Reproduce, from the lines below, exactly the stretch that begins at the line containing "5. Reuse of" and ends at the line containing "7. Can the first", both included.

*** Data supplied Section Begins ***

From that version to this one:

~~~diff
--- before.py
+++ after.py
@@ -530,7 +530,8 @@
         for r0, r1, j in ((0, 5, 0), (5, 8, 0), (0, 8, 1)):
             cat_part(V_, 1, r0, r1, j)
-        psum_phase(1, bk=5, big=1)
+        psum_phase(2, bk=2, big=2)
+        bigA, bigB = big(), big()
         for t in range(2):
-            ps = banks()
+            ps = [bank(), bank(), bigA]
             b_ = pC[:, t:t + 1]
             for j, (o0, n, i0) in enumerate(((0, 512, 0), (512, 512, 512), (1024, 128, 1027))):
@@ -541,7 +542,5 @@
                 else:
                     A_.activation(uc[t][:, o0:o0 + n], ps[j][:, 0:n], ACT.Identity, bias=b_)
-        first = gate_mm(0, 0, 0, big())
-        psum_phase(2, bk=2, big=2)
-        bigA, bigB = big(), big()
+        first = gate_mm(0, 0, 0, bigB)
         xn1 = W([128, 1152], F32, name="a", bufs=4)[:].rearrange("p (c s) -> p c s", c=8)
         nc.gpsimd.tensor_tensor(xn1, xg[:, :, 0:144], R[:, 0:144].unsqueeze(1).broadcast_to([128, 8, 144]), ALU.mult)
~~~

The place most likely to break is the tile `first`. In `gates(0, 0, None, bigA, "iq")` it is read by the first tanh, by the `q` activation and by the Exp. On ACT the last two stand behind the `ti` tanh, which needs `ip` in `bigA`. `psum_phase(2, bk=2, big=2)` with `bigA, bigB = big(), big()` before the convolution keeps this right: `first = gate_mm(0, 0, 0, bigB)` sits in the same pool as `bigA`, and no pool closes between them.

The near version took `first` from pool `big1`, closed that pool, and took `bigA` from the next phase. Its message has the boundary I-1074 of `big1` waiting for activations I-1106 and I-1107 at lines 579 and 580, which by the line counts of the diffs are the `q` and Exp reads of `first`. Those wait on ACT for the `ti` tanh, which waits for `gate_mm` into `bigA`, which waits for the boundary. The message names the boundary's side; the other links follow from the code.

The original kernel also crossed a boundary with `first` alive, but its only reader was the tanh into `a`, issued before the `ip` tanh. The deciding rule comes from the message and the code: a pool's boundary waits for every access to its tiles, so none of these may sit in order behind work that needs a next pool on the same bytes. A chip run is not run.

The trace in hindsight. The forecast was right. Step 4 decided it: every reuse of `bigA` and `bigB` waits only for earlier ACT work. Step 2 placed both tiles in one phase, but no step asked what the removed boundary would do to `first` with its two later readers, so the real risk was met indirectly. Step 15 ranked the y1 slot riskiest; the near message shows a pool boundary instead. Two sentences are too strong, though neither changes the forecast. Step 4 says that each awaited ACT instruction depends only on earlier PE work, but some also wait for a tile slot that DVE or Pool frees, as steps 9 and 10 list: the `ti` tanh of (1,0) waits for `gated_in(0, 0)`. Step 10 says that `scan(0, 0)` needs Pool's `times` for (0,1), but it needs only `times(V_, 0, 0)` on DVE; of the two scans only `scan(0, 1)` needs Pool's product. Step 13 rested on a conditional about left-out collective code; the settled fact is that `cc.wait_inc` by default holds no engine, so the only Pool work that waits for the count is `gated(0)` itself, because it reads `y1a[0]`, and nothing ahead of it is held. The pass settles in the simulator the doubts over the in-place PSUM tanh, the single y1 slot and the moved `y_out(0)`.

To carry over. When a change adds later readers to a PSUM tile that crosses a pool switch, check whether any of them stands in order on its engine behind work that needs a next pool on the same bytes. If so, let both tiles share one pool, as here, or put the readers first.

*** Data supplied Section Ends ***
*** Data supplied Section Begins ***

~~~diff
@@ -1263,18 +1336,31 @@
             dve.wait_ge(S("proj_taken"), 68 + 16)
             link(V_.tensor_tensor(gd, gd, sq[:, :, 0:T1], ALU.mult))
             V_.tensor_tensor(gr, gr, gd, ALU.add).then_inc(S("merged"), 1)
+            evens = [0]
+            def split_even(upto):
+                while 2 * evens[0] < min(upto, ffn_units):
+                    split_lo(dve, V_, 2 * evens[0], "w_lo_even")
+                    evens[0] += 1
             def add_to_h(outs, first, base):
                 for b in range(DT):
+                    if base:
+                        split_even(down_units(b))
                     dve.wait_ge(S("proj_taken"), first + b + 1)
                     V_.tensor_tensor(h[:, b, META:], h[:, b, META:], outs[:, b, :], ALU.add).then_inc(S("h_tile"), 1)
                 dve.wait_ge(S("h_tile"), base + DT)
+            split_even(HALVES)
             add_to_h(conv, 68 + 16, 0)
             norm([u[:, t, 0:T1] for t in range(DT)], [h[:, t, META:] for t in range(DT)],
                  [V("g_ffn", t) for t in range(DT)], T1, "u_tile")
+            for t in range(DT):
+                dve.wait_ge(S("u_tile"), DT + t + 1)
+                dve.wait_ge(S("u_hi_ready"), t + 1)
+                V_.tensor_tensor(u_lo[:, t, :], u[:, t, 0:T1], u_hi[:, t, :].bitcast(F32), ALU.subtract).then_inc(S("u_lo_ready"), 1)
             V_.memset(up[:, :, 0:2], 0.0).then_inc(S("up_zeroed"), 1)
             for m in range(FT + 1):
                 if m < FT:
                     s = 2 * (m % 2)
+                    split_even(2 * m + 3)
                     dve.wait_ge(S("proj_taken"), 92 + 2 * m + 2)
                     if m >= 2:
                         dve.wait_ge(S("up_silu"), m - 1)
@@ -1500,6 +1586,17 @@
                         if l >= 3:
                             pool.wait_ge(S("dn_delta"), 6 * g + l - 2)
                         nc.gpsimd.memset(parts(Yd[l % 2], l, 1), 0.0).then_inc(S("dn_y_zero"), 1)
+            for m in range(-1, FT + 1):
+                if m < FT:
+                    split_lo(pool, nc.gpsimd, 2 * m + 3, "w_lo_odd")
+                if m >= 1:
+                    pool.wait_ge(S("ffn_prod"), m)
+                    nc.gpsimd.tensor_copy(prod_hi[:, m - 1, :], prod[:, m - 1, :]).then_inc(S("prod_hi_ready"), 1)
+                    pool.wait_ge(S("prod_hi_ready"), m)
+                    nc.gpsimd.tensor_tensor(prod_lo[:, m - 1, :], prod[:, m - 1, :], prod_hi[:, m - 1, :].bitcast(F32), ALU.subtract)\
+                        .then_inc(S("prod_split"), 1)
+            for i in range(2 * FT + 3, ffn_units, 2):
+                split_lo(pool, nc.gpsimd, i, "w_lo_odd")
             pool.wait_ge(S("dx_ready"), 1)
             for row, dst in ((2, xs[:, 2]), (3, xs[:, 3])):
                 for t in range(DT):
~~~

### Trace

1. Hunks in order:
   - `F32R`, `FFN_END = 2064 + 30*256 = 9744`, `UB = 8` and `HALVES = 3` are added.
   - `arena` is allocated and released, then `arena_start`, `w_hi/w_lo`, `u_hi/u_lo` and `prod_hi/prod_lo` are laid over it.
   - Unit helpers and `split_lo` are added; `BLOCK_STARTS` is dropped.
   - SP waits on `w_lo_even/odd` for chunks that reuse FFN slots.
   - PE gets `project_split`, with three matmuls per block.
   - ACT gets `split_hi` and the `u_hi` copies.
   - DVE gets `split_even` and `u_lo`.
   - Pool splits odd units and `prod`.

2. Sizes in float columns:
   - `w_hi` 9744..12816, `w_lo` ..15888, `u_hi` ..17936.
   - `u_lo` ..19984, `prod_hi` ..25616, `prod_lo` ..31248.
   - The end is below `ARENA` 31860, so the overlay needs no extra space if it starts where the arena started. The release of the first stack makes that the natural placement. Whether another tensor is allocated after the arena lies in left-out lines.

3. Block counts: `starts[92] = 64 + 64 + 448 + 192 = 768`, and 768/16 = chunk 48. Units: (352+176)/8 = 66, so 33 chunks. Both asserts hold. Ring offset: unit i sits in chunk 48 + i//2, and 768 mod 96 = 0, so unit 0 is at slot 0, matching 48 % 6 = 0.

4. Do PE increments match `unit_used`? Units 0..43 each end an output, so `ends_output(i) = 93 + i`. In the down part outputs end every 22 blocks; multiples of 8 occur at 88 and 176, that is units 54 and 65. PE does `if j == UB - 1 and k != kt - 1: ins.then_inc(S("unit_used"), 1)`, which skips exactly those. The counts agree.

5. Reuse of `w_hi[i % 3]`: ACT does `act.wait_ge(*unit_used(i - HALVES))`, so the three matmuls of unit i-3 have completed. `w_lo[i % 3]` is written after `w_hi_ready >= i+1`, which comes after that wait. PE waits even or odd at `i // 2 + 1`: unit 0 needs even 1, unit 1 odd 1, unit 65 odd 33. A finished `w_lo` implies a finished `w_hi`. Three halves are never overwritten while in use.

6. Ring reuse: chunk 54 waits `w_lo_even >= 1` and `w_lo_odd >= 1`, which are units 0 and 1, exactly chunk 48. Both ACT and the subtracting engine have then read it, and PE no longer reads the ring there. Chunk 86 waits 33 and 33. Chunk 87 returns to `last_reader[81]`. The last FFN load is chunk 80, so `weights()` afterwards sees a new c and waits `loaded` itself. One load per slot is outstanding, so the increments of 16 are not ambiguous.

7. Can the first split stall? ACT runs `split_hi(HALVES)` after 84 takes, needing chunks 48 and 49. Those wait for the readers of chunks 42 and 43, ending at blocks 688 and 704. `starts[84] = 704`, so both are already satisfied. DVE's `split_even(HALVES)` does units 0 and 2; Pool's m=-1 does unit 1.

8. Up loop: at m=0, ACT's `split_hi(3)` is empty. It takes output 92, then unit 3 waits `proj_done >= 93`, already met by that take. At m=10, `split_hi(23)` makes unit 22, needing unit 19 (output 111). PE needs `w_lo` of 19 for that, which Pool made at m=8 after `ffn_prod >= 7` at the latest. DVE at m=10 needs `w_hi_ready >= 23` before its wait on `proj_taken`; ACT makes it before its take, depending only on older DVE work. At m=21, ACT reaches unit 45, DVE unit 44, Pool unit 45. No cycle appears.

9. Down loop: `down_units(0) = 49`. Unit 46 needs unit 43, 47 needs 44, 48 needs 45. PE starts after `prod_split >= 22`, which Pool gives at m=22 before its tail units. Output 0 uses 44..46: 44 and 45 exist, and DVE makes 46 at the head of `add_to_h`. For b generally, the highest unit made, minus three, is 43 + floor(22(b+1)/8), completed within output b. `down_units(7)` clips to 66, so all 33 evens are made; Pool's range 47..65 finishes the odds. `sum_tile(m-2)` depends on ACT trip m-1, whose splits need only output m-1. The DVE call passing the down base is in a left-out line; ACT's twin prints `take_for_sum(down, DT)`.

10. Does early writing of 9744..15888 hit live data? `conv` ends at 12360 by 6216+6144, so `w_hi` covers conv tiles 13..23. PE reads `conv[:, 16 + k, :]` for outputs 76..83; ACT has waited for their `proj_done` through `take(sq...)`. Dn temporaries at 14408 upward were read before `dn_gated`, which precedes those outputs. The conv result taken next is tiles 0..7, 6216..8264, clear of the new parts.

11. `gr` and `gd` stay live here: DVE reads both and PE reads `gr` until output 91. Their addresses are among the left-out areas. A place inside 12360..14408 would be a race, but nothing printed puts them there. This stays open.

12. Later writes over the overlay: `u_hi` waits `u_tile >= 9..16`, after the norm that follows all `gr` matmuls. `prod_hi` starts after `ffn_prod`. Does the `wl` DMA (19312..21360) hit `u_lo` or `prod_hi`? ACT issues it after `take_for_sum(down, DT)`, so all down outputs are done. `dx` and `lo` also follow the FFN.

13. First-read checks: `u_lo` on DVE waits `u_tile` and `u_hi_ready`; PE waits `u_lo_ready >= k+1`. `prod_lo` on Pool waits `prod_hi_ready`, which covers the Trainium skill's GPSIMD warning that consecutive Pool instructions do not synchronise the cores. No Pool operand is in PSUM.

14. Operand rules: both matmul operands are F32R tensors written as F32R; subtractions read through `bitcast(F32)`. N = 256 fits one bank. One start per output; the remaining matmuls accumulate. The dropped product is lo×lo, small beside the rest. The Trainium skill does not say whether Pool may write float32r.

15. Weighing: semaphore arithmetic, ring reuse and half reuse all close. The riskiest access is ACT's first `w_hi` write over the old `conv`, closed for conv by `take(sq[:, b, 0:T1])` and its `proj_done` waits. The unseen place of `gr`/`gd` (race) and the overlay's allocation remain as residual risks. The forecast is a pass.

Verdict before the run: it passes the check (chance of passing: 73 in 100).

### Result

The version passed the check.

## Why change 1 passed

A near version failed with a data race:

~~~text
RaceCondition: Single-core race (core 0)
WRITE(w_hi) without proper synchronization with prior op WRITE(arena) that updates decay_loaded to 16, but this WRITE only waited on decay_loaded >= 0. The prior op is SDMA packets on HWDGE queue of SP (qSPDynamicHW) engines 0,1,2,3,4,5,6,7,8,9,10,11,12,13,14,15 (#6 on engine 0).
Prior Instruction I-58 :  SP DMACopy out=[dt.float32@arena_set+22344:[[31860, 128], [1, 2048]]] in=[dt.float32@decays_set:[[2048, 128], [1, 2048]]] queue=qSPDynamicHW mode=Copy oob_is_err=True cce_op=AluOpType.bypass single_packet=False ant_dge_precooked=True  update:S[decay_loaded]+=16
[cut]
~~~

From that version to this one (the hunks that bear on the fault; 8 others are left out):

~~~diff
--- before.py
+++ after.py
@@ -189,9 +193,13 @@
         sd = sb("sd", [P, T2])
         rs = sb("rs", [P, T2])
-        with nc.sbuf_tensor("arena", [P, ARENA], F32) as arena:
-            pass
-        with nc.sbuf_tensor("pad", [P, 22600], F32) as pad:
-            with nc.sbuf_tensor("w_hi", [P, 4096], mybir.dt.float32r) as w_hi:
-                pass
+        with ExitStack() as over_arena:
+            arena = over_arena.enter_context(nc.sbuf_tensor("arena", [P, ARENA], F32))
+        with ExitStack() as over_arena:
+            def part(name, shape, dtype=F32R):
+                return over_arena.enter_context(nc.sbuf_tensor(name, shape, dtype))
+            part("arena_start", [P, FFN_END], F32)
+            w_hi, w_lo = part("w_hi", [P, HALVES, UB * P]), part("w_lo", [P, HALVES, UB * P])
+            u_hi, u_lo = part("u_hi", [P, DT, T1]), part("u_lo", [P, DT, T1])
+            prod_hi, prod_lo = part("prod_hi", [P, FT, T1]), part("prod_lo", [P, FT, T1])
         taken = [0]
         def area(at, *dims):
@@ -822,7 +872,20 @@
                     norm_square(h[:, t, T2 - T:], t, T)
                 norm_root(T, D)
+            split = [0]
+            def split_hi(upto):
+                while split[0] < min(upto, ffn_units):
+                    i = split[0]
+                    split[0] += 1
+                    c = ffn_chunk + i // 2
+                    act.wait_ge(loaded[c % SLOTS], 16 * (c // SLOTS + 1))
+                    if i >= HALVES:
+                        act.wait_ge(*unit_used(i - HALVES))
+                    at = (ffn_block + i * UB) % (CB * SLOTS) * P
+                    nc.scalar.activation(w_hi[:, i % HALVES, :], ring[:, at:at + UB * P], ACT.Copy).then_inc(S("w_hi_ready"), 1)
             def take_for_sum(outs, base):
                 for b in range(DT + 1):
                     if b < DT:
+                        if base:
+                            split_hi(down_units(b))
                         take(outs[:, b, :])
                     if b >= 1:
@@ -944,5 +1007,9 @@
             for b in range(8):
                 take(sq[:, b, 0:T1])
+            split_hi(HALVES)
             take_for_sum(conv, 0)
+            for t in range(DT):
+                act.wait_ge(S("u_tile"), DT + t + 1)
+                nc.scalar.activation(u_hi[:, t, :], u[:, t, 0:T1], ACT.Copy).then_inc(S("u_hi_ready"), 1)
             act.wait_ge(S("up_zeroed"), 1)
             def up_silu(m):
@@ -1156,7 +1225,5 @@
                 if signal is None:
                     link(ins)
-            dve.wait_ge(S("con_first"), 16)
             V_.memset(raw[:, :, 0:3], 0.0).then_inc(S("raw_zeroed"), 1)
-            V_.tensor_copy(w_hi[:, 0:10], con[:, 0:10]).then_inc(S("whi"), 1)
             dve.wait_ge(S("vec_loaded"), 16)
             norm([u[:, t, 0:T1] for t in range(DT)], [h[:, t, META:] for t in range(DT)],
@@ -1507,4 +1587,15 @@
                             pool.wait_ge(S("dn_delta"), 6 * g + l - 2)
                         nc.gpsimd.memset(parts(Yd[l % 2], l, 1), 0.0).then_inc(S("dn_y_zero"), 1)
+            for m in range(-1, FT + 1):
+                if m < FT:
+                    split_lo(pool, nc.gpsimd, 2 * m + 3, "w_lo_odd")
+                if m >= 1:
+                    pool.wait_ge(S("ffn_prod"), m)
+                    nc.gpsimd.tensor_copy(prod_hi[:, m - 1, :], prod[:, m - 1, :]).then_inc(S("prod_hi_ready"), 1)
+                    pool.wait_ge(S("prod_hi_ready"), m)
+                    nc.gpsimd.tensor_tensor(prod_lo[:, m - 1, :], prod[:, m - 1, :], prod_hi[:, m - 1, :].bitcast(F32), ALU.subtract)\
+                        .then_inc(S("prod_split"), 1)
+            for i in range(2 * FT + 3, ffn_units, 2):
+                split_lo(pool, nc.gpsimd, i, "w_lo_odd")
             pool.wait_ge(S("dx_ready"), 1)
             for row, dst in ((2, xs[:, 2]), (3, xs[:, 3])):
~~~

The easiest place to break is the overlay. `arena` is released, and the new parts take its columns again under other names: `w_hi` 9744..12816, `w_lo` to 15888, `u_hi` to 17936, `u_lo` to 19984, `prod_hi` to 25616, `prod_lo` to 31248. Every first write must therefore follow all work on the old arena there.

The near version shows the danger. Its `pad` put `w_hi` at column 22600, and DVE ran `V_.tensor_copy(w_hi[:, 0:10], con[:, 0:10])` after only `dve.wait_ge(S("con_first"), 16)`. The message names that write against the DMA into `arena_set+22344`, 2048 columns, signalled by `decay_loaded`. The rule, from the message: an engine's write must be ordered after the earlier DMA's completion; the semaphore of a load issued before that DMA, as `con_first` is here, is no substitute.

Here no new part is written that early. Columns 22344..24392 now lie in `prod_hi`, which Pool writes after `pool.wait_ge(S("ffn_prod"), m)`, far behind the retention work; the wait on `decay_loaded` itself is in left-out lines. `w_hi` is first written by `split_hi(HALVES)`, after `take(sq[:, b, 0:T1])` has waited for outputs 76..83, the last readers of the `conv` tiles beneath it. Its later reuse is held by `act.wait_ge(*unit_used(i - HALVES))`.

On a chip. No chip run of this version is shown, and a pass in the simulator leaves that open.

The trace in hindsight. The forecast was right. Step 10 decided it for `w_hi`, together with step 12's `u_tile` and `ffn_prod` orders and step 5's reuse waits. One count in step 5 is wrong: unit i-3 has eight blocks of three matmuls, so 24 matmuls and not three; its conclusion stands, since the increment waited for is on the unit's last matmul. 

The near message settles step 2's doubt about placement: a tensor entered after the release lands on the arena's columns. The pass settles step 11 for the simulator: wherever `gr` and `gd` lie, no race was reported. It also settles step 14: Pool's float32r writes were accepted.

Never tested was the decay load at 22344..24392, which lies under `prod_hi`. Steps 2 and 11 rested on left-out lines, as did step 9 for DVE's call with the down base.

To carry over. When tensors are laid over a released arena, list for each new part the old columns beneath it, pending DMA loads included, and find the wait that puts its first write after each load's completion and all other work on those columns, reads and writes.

*** Data supplied Section Ends ***

**Exercise result**
5. Reuse of `w_hi[i % 3]`: ACT does `act.wait_ge(*unit_used(i - HALVES))`, so the three matmuls of unit i-3 have completed. `w_lo[i % 3]` is written after `w_hi_ready >= i+1`, which comes after that wait. PE waits even or odd at `i // 2 + 1`: unit 0 needs even 1, unit 1 odd 1, unit 65 odd 33. A finished `w_lo` implies a finished `w_hi`. Three halves are never overwritten while in use.

6. Ring reuse: chunk 54 waits `w_lo_even >= 1` and `w_lo_odd >= 1`, which are units 0 and 1, exactly chunk 48. Both ACT and the subtracting engine have then read it, and PE no longer reads the ring there. Chunk 86 waits 33 and 33. Chunk 87 returns to `last_reader[81]`. The last FFN load is chunk 80, so `weights()` afterwards sees a new c and waits `loaded` itself. One load per slot is outstanding, so the increments of 16 are not ambiguous.

7. Can the first split stall? ACT runs `split_hi(HALVES)` after 84 takes, needing chunks 48 and 49. Those wait for the readers of chunks 42 and 43, ending at blocks 688 and 704. `starts[84] = 704`, so both are already satisfied. DVE's `split_even(HALVES)` does units 0 and 2; Pool's m=-1 does unit 1.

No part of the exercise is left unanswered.